→ **Dataset records**

"""

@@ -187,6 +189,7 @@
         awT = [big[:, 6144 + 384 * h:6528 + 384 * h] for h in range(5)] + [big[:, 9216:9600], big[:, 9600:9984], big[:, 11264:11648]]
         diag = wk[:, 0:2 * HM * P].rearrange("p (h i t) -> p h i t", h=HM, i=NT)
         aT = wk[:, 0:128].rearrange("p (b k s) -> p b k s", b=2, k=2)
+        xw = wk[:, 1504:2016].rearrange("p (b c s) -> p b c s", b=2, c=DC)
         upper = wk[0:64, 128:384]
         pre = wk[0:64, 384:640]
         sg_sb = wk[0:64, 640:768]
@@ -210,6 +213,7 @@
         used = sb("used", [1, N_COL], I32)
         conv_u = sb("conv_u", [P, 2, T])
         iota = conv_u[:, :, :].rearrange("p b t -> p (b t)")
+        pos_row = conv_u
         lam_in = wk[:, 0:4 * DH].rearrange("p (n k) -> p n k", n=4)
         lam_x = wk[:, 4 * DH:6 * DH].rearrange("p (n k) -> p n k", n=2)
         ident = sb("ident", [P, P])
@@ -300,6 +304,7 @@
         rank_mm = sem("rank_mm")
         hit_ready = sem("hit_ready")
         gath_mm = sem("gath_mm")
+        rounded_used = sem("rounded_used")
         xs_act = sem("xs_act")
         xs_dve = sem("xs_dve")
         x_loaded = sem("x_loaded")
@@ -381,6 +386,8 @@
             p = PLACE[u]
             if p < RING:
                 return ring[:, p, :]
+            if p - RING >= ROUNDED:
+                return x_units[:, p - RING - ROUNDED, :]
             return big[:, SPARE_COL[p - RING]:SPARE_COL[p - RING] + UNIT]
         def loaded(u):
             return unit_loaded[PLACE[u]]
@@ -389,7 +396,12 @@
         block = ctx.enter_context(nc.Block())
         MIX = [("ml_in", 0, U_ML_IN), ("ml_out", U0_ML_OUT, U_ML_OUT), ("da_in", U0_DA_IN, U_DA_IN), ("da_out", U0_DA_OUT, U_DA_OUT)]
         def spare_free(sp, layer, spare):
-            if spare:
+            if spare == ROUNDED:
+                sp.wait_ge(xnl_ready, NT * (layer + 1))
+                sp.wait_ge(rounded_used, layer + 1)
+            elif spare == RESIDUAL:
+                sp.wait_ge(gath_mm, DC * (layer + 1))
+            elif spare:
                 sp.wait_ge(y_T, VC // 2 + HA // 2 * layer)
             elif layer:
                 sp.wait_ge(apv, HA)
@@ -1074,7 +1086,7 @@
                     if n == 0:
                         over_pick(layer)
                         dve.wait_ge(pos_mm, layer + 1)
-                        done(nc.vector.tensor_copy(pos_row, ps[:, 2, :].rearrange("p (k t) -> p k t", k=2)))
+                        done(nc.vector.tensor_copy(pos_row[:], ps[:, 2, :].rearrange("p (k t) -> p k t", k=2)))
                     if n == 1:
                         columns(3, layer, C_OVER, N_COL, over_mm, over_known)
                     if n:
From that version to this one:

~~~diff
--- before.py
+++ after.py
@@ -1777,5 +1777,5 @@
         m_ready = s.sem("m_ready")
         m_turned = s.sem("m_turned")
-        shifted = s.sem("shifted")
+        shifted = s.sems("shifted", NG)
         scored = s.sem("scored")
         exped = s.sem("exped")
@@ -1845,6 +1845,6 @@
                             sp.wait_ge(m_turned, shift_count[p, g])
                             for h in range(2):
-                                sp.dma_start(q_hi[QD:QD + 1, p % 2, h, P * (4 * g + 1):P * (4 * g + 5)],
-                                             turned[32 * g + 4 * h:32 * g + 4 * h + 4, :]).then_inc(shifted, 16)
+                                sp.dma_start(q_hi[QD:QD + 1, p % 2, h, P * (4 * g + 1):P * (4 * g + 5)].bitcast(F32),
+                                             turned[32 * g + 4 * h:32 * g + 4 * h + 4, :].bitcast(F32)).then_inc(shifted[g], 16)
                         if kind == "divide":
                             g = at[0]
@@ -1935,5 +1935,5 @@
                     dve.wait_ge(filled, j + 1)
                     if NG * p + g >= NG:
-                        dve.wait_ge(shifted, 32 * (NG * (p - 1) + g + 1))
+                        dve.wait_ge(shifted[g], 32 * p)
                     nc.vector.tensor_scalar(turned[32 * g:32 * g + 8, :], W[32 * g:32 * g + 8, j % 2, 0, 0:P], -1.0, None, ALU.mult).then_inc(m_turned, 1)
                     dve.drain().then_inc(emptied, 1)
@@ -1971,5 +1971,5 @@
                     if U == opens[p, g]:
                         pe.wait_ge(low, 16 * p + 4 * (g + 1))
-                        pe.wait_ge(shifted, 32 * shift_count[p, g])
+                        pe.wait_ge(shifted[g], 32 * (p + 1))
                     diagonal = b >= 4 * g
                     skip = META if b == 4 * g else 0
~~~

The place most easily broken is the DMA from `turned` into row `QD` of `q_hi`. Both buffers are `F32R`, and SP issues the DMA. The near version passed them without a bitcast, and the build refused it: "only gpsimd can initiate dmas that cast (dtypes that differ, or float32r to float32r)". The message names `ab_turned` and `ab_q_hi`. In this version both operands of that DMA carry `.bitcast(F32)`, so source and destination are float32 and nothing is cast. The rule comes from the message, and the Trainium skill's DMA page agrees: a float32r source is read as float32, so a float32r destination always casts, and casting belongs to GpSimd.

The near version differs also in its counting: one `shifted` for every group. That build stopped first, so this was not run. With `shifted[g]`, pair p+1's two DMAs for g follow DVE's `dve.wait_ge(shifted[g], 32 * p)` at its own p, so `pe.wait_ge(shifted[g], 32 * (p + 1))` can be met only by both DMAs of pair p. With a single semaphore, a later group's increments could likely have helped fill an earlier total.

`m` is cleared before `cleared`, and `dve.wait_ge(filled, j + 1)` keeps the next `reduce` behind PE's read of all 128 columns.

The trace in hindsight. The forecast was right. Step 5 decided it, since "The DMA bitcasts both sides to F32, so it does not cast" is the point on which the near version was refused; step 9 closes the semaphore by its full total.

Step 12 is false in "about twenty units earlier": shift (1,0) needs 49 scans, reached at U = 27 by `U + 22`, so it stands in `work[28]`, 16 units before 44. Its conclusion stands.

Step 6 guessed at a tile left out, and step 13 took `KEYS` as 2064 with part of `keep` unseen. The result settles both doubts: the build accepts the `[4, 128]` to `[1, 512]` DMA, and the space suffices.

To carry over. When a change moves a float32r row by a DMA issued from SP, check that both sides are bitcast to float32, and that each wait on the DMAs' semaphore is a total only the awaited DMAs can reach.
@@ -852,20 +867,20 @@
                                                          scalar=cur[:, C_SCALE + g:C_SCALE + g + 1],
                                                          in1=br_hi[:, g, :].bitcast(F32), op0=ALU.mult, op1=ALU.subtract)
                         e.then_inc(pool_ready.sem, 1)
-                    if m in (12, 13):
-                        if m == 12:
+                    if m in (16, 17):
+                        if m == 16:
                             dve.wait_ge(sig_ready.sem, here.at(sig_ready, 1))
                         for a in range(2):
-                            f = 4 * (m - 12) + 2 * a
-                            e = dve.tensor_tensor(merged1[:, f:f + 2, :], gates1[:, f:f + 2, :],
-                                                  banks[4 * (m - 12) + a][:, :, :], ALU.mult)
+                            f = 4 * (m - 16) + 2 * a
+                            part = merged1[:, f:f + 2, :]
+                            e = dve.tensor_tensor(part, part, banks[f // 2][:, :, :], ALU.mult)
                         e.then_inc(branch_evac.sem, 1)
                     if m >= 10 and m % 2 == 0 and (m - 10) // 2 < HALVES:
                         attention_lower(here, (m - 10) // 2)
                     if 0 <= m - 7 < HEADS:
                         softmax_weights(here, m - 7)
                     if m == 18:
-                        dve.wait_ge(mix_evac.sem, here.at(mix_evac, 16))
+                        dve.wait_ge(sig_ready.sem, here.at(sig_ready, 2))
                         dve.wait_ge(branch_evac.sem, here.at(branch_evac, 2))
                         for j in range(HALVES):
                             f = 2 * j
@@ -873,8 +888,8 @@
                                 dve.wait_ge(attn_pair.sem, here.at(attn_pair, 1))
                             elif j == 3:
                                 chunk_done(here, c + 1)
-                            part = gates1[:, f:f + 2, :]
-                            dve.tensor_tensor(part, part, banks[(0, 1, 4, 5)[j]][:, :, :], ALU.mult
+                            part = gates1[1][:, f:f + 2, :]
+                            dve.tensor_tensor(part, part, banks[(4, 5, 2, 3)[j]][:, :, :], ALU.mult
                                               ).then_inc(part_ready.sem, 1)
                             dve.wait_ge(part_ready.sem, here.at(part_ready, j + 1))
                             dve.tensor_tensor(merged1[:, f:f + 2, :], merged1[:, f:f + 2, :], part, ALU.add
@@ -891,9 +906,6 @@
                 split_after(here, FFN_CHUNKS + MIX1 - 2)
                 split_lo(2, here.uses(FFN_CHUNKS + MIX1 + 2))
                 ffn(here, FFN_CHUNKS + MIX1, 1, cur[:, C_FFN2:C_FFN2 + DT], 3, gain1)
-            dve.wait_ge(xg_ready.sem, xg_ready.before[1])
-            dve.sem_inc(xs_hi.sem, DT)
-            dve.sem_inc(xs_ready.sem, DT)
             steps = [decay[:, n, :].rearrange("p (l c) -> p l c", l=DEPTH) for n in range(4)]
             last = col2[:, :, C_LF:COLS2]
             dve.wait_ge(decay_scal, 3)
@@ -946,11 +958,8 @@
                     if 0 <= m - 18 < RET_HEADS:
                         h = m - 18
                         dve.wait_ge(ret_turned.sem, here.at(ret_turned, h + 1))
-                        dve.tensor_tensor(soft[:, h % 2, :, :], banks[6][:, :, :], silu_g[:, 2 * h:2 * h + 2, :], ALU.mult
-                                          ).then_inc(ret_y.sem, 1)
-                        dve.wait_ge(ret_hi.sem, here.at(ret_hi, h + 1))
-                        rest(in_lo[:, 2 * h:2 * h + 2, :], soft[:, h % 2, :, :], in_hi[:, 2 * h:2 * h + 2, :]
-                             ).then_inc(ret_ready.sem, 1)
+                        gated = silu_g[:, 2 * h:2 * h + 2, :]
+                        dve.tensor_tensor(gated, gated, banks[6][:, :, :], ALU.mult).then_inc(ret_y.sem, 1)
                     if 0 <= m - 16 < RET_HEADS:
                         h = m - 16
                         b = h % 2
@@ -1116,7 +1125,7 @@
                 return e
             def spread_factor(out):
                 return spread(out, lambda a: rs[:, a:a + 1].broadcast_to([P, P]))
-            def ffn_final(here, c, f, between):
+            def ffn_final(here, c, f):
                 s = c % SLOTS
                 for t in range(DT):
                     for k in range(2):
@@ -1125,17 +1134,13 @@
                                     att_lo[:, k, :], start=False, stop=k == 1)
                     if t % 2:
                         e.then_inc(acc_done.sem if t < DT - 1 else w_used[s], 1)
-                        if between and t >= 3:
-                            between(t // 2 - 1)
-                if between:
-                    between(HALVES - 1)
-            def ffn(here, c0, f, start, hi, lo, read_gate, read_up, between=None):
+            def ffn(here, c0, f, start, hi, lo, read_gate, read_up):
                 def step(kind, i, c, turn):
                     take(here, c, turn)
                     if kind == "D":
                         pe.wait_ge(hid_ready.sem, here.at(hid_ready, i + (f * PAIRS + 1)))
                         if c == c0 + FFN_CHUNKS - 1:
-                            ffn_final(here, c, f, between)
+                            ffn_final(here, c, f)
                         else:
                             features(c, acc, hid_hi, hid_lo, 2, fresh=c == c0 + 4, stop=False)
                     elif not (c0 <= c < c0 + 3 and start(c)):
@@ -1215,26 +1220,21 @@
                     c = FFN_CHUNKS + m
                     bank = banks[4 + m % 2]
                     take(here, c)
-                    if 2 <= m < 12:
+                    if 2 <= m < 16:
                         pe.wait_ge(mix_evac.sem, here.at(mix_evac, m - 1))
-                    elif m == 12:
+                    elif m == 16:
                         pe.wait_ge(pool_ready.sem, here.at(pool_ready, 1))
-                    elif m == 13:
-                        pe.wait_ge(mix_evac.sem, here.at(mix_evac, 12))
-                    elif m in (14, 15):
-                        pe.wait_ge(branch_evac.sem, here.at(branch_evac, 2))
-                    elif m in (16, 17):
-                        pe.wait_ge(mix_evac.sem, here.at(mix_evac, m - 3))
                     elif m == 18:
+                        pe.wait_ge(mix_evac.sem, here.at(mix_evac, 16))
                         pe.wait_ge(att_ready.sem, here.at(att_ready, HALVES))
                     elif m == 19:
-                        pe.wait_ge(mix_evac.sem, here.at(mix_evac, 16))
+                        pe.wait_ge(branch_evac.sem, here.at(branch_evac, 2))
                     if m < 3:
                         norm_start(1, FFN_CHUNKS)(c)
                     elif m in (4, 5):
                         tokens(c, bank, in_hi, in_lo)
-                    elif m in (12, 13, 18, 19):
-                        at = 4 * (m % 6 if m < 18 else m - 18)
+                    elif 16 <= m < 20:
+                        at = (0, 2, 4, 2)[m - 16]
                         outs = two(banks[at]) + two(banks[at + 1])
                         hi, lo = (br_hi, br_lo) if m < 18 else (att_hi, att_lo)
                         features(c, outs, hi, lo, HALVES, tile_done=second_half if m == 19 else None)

"""
"""

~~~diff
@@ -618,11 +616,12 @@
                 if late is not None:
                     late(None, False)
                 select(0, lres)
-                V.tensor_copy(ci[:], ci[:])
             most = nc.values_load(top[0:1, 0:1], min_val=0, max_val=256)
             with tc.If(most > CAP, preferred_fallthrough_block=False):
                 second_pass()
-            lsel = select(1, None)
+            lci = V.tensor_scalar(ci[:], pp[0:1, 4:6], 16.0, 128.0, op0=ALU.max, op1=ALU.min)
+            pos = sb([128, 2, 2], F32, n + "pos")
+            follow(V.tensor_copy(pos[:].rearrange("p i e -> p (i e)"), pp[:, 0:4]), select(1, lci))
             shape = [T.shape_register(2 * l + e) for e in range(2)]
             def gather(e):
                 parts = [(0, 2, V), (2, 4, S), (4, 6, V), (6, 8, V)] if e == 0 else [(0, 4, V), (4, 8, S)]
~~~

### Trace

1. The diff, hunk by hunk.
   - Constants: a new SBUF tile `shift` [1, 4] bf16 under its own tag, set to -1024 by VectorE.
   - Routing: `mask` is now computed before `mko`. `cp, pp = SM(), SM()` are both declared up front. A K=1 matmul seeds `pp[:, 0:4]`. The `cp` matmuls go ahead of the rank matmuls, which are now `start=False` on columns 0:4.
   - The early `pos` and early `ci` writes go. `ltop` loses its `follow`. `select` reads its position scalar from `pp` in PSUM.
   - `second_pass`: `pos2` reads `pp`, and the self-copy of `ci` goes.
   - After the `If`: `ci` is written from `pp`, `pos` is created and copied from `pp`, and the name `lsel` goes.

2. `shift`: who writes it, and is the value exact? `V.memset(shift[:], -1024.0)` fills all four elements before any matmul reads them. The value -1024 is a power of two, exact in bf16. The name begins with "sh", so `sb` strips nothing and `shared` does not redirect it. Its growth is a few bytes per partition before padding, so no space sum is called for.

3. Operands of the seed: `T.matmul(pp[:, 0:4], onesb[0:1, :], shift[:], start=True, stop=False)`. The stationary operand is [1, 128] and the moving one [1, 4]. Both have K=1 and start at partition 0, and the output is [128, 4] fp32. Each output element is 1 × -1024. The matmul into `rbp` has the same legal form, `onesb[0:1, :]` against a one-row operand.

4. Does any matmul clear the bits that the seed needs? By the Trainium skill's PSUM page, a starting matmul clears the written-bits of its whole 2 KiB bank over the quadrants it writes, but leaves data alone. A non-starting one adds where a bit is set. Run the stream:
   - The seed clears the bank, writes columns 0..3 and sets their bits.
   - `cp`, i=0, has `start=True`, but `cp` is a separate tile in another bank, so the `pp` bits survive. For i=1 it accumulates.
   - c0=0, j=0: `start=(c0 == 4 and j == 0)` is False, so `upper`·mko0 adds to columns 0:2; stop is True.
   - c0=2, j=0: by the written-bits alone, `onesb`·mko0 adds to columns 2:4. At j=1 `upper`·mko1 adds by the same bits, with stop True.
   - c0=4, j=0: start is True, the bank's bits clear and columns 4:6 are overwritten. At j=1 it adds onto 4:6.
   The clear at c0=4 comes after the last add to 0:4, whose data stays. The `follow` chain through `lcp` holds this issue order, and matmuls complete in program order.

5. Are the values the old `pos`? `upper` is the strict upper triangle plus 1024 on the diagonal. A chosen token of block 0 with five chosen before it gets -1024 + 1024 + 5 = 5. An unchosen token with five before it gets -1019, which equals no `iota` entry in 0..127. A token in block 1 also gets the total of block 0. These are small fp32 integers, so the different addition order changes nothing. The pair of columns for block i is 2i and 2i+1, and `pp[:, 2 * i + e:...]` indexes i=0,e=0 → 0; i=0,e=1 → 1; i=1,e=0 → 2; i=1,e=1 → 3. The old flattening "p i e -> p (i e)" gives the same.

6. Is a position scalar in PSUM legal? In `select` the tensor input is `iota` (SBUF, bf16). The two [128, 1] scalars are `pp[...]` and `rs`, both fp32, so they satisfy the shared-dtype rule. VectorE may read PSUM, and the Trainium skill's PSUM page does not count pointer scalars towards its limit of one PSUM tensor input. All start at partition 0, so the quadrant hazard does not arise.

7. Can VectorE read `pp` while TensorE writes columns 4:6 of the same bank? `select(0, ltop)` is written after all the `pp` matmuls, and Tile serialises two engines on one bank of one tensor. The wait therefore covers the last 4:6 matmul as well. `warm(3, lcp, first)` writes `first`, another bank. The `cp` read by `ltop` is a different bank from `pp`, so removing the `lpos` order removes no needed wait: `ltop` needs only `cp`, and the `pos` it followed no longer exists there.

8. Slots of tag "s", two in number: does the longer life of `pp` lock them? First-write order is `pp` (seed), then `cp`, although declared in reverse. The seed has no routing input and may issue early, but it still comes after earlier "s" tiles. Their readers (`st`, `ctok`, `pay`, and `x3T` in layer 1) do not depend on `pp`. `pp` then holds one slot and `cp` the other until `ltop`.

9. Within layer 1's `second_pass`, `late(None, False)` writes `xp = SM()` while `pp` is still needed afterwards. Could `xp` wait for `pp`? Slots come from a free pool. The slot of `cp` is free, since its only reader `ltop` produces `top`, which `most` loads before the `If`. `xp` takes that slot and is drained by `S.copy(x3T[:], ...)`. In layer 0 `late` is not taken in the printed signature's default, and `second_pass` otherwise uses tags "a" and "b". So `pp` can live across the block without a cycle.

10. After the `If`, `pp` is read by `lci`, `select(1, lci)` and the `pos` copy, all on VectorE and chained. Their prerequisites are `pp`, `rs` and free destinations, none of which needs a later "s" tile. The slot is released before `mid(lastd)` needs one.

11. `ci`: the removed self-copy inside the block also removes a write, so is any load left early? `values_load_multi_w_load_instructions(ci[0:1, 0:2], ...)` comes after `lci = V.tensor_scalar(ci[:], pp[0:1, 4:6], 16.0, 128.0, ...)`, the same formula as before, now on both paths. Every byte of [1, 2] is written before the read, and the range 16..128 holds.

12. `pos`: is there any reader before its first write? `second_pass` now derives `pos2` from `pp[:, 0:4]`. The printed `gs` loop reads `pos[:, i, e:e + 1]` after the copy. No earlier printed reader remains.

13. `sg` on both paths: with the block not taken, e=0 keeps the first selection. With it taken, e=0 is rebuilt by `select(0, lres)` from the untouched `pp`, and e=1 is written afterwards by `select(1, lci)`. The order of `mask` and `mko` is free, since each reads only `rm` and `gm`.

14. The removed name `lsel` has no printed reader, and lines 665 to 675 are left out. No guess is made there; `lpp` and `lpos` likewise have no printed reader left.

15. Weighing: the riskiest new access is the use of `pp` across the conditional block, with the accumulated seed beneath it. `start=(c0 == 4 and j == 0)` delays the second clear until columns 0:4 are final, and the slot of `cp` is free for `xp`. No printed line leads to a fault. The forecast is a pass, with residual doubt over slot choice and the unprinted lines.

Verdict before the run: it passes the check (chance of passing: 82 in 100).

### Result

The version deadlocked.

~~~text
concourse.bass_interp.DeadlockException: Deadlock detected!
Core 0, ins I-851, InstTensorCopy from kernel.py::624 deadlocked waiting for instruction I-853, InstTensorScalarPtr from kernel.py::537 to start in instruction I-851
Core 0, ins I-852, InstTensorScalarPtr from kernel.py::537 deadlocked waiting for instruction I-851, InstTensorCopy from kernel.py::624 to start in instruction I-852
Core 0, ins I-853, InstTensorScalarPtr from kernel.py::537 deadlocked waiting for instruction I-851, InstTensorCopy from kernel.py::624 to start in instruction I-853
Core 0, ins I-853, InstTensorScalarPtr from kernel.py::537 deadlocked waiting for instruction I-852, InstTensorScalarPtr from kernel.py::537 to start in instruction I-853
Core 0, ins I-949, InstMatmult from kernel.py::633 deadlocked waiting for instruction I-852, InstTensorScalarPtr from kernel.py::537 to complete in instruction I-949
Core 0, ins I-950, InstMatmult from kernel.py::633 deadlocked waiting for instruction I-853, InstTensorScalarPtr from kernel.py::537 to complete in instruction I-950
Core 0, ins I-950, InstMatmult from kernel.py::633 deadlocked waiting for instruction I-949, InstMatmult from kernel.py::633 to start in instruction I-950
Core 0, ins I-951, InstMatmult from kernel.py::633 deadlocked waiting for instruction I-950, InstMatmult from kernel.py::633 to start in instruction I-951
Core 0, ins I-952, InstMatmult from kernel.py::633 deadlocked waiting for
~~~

"""

→ **What the task asks**
In the entries above, the lines between the one holding "The version deadlocked." and the one holding "Core 0, ins I-851, InstTensorCopy", inclusive, are to be printed exactly as written, and those alone.

→ **Exercise response**
The version deadlocked.

~~~text
concourse.bass_interp.DeadlockException: Deadlock detected!
Core 0, ins I-851, InstTensorCopy from kernel.py::624 deadlocked waiting for instruction I-853, InstTensorScalarPtr from kernel.py::537 to start in instruction I-851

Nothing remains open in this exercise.